WHAT THE TASK REQUIRES: Pull every line of the entries that has the word "bank".

Records from a collection
[Start of section]

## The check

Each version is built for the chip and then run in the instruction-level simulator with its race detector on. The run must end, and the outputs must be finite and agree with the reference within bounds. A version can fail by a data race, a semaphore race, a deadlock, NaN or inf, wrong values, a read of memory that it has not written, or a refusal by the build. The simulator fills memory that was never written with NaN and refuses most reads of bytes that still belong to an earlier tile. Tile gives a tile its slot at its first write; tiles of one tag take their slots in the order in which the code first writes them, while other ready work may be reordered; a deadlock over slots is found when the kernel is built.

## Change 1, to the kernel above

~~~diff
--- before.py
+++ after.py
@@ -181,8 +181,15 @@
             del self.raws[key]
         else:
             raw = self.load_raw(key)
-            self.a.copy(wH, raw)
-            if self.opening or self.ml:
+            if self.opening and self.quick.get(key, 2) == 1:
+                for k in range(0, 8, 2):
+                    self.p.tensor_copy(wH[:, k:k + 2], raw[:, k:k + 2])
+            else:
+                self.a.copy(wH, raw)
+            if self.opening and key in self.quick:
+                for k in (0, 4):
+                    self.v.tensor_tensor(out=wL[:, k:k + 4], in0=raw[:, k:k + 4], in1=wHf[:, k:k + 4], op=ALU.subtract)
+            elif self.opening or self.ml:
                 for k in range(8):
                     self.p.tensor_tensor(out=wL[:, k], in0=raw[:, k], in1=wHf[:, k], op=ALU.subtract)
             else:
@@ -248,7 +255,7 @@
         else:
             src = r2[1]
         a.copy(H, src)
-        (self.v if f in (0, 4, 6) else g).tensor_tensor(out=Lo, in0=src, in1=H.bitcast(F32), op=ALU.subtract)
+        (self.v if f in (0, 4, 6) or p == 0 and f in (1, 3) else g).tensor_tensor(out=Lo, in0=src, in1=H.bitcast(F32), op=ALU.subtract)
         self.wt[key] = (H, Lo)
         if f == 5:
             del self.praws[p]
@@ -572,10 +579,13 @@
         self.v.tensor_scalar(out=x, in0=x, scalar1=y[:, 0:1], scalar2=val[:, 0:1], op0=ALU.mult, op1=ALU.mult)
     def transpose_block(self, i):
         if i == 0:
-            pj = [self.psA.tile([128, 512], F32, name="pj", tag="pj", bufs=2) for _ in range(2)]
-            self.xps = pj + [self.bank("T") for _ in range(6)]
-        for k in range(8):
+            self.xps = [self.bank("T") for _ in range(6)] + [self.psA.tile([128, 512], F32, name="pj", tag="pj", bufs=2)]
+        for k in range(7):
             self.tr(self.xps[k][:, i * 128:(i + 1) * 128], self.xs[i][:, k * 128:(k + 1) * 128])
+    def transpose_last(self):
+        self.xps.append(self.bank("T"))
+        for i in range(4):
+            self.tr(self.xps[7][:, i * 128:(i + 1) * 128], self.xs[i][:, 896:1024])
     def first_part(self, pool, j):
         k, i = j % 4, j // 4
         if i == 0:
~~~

[End of section]

ANSWER SPACE:
-            self.xps = pj + [self.bank("T") for _ in range(6)]
+            self.xps = [self.bank("T") for _ in range(6)] + [self.psA.tile([128, 512], F32, name="pj", tag="pj", bufs=2)]
+        self.xps.append(self.bank("T"))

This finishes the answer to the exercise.